Instructions for the task:
Your task is to repeat exactly the lines below between the line holding "a Tile wait." and the line holding "and order match.", inclusive, and only those.

Saved entries:
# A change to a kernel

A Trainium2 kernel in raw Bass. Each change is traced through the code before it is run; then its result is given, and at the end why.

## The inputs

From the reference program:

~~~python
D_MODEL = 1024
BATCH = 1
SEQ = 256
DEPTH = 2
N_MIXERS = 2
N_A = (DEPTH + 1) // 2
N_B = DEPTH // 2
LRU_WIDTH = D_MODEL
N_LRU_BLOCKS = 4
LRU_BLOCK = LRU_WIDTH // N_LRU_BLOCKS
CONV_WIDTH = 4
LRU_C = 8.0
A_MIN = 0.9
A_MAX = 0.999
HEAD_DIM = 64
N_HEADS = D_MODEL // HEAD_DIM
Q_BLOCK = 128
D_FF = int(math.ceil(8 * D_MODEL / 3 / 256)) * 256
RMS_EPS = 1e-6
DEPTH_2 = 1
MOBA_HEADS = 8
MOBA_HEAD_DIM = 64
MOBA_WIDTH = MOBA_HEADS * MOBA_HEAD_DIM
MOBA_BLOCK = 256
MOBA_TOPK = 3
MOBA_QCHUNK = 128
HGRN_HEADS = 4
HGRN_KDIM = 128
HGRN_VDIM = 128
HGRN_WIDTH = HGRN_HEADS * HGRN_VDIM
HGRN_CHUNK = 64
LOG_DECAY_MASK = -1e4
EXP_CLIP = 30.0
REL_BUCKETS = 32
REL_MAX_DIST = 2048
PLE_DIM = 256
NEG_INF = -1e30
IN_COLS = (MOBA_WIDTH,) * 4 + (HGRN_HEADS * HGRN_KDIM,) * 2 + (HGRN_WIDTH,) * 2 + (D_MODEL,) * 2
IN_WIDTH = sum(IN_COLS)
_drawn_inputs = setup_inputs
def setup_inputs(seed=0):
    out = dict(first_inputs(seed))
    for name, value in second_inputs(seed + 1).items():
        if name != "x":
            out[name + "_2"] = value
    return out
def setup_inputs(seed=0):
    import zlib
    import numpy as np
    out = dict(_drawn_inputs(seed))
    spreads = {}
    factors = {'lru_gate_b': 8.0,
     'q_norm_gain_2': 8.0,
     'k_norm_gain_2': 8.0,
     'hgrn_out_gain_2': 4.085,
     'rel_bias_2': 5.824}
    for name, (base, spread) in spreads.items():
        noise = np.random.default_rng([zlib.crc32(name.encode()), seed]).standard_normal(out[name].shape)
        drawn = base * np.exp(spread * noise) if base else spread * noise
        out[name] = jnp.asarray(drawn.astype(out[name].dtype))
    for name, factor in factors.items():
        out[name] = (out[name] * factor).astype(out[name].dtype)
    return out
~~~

...

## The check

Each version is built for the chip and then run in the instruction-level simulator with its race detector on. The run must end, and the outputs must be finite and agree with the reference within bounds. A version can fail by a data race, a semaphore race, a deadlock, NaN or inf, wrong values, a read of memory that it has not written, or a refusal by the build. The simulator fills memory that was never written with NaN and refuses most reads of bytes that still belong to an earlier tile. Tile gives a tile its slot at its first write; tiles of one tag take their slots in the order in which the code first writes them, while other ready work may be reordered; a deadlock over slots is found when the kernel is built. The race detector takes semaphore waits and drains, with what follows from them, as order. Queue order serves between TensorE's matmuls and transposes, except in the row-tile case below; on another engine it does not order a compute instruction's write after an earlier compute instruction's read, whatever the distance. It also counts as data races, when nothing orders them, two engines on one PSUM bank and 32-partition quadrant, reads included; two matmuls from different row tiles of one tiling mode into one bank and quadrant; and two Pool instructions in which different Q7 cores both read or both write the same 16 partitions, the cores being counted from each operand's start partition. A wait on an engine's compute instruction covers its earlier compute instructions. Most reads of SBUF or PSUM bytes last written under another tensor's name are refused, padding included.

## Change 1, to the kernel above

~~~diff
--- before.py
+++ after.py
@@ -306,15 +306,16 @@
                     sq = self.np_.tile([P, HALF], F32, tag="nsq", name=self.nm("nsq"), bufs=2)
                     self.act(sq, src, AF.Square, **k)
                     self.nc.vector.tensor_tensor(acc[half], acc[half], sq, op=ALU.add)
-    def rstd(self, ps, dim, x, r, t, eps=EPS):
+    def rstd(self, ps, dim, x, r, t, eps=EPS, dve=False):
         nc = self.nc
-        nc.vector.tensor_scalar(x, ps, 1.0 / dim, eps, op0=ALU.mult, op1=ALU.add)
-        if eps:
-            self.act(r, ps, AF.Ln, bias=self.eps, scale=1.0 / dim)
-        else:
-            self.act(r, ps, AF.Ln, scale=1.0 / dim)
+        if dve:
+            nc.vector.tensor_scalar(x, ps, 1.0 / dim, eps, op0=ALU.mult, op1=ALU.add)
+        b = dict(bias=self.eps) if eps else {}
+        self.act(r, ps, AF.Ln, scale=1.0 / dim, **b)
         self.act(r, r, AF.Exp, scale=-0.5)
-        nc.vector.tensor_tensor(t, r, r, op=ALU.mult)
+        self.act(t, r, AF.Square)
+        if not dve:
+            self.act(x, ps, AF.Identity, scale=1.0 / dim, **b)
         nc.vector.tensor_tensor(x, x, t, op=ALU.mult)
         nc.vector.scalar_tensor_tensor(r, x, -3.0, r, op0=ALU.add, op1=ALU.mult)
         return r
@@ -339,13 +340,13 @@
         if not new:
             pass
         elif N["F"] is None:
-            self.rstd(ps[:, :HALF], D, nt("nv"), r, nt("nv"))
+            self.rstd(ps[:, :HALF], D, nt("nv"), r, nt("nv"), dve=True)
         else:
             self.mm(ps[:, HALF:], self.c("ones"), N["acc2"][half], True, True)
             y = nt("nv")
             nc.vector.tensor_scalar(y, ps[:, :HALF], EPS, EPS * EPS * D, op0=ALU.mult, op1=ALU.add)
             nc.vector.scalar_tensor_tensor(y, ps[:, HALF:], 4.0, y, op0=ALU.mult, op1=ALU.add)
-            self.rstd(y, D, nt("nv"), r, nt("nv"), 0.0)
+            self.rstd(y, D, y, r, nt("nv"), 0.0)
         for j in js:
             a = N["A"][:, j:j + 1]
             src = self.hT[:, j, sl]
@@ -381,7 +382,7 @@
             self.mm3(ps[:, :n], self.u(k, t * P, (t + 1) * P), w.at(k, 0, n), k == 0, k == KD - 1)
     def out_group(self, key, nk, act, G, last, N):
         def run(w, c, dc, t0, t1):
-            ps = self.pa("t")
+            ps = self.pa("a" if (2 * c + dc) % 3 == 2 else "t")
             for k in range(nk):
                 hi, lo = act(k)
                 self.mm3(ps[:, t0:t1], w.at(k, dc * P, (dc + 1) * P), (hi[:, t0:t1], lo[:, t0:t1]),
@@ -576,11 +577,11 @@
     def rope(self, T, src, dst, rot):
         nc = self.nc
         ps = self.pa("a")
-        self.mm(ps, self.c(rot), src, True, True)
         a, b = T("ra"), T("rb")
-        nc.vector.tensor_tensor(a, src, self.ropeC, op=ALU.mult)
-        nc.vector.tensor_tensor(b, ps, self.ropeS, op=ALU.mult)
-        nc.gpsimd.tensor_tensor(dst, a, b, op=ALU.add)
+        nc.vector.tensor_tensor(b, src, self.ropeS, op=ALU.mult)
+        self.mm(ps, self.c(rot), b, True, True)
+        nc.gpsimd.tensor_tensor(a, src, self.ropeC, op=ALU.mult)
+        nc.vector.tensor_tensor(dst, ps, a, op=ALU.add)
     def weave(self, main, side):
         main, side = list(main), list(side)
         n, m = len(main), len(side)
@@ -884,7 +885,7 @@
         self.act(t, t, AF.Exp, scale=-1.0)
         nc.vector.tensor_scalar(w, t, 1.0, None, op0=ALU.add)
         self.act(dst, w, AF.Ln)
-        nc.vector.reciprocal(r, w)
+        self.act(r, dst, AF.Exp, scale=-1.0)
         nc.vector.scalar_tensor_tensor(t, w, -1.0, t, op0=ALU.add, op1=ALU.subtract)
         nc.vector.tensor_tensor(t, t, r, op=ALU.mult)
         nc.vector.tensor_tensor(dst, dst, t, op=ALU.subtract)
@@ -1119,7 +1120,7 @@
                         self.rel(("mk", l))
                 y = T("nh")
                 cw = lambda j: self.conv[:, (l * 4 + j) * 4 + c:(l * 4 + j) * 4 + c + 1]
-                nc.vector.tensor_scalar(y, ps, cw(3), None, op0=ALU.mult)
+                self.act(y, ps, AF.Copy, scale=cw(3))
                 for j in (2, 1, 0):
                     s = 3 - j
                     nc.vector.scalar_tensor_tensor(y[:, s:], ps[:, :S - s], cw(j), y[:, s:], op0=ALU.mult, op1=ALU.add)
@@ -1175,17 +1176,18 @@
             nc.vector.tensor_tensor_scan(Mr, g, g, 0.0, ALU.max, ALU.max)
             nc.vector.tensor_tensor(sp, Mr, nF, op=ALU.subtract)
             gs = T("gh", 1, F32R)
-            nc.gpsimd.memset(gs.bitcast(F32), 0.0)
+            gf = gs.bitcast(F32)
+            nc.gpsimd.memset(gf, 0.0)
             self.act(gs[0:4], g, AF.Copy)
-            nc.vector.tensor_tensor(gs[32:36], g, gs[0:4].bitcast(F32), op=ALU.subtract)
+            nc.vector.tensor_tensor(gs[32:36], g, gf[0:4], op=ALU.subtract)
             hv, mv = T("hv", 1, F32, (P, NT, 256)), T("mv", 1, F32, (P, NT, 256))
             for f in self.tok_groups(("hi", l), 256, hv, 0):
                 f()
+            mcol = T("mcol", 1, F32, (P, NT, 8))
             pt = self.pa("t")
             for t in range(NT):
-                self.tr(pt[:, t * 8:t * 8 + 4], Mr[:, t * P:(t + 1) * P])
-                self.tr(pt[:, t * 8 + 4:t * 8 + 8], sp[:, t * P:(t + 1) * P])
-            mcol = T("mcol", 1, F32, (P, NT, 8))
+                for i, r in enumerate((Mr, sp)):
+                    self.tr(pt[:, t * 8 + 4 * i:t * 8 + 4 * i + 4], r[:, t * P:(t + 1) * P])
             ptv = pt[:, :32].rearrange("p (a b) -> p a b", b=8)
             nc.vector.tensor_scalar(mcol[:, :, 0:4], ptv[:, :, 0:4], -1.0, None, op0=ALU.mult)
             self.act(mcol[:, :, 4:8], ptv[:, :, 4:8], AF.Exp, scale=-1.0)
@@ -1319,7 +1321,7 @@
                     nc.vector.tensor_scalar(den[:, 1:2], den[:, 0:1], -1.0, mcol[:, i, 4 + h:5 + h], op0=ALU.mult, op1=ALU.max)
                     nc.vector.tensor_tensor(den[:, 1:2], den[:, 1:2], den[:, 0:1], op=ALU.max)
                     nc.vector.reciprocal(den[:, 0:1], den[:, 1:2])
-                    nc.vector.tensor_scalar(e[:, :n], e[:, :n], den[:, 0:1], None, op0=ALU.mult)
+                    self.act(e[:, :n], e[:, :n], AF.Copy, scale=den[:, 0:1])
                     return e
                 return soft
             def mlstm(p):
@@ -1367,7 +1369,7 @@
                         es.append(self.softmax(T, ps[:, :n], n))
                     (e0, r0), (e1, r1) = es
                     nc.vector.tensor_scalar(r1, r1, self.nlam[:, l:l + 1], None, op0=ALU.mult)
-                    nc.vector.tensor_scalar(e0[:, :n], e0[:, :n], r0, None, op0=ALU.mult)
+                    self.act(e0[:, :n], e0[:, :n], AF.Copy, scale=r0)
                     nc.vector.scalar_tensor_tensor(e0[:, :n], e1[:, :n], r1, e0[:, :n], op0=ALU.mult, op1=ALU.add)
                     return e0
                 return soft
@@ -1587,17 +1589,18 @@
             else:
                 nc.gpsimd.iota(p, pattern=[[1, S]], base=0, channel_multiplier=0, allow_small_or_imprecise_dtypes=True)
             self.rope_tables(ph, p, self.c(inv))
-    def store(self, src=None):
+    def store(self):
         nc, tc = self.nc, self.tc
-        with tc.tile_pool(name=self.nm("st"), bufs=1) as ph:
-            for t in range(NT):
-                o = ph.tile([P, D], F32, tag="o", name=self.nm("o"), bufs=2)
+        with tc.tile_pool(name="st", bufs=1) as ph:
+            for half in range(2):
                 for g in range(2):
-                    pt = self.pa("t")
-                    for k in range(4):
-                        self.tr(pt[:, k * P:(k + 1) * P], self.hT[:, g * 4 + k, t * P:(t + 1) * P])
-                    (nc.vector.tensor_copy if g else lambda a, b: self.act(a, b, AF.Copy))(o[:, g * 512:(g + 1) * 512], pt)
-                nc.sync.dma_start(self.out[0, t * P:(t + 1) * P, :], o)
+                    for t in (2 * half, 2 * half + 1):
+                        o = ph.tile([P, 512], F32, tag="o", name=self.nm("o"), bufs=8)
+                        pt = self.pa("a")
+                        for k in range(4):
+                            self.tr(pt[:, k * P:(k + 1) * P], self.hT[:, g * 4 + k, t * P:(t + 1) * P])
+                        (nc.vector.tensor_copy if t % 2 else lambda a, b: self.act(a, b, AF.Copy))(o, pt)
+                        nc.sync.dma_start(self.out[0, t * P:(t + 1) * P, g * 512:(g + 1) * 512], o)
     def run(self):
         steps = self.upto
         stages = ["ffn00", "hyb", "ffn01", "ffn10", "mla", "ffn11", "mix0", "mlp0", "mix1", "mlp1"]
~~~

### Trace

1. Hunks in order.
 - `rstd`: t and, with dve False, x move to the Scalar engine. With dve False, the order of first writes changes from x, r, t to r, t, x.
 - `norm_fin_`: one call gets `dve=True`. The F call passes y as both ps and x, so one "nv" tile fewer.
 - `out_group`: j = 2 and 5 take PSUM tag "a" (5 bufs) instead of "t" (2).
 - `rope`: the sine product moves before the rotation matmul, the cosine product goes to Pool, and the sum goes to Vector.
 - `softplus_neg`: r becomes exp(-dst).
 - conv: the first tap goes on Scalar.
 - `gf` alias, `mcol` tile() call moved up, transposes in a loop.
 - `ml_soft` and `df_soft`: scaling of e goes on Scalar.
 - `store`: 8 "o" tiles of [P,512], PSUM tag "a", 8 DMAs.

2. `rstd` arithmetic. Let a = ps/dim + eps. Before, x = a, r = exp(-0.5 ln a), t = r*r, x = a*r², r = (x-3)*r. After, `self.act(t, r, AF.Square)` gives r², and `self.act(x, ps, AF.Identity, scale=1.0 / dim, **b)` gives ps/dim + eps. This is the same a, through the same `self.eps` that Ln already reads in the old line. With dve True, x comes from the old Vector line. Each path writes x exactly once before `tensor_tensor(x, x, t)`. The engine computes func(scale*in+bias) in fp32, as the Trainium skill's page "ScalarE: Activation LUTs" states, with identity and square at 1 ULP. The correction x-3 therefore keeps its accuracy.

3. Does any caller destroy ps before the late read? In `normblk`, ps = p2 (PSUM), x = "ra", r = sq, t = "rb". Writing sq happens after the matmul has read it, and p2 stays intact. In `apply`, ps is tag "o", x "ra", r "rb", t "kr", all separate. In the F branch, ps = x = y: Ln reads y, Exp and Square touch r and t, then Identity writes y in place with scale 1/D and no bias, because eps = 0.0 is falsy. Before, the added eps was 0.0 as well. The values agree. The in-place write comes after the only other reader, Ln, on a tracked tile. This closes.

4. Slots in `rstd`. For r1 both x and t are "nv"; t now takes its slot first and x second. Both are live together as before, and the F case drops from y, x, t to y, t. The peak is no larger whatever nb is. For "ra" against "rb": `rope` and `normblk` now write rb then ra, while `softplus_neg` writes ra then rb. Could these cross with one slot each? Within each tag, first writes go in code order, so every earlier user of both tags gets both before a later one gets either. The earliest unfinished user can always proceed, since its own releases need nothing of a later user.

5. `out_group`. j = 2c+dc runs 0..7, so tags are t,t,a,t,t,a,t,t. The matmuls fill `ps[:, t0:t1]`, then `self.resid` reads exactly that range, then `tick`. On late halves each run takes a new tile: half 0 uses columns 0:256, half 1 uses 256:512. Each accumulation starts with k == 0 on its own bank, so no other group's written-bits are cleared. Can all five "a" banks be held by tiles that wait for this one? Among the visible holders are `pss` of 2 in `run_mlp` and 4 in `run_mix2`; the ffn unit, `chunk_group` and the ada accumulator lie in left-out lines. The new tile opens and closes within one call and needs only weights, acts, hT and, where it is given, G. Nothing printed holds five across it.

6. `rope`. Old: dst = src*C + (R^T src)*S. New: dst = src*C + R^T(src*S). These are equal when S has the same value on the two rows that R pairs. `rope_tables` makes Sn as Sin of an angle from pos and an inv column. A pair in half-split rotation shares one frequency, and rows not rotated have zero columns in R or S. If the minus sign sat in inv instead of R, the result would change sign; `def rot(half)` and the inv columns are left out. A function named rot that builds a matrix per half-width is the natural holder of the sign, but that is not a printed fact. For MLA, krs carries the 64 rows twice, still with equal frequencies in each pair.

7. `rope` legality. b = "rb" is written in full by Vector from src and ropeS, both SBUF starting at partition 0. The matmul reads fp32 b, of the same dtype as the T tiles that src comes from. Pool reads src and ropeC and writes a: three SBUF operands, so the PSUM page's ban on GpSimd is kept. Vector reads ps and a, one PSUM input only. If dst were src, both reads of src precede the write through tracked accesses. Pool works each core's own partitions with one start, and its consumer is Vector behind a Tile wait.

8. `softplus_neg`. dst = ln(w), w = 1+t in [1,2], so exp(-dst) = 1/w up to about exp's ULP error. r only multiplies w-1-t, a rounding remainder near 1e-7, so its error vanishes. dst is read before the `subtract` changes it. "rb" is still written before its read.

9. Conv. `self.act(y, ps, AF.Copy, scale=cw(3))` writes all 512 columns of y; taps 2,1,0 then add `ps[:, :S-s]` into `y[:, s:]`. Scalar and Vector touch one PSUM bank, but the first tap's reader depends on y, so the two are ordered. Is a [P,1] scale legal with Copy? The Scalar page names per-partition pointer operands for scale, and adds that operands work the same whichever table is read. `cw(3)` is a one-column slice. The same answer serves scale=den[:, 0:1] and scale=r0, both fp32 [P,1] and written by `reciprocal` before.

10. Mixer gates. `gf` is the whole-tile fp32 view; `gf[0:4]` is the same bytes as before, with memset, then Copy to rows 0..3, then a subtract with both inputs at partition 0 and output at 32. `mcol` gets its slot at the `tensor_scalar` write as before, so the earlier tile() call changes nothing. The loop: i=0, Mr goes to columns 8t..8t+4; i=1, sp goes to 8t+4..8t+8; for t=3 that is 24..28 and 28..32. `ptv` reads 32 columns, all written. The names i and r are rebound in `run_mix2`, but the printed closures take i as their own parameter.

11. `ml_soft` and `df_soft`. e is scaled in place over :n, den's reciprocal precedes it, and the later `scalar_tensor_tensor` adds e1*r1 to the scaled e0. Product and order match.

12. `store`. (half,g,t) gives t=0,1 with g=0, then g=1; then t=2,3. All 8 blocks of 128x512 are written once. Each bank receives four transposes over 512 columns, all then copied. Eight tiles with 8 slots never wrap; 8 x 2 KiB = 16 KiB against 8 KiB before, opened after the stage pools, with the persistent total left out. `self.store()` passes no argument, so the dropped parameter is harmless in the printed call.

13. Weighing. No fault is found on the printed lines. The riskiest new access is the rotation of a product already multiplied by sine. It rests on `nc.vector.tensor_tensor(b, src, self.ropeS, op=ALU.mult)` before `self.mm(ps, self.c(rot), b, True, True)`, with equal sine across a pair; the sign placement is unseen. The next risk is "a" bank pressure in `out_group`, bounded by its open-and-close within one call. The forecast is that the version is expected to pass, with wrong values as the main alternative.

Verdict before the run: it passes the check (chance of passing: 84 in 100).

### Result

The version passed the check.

Answer space:
7. `rope` legality. b = "rb" is written in full by Vector from src and ropeS, both SBUF starting at partition 0. The matmul reads fp32 b, of the same dtype as the T tiles that src comes from. Pool reads src and ropeC and writes a: three SBUF operands, so the PSUM page's ban on GpSimd is kept. Vector reads ps and a, one PSUM input only. If dst were src, both reads of src precede the write through tracked accesses. Pool works each core's own partitions with one start, and its consumer is Vector behind a Tile wait.

8. `softplus_neg`. dst = ln(w), w = 1+t in [1,2], so exp(-dst) = 1/w up to about exp's ULP error. r only multiplies w-1-t, a rounding remainder near 1e-7, so its error vanishes. dst is read before the `subtract` changes it. "rb" is still written before its read.

9. Conv. `self.act(y, ps, AF.Copy, scale=cw(3))` writes all 512 columns of y; taps 2,1,0 then add `ps[:, :S-s]` into `y[:, s:]`. Scalar and Vector touch one PSUM bank, but the first tap's reader depends on y, so the two are ordered. Is a [P,1] scale legal with Copy? The Scalar page names per-partition pointer operands for scale, and adds that operands work the same whichever table is read. `cw(3)` is a one-column slice. The same answer serves scale=den[:, 0:1] and scale=r0, both fp32 [P,1] and written by `reciprocal` before.

10. Mixer gates. `gf` is the whole-tile fp32 view; `gf[0:4]` is the same bytes as before, with memset, then Copy to rows 0..3, then a subtract with both inputs at partition 0 and output at 32. `mcol` gets its slot at the `tensor_scalar` write as before, so the earlier tile() call changes nothing. The loop: i=0, Mr goes to columns 8t..8t+4; i=1, sp goes to 8t+4..8t+8; for t=3 that is 24..28 and 28..32. `ptv` reads 32 columns, all written. The names i and r are rebound in `run_mix2`, but the printed closures take i as their own parameter.

11. `ml_soft` and `df_soft`. e is scaled in place over :n, den's reciprocal precedes it, and the later `scalar_tensor_tensor` adds e1*r1 to the scaled e0. Product and order match.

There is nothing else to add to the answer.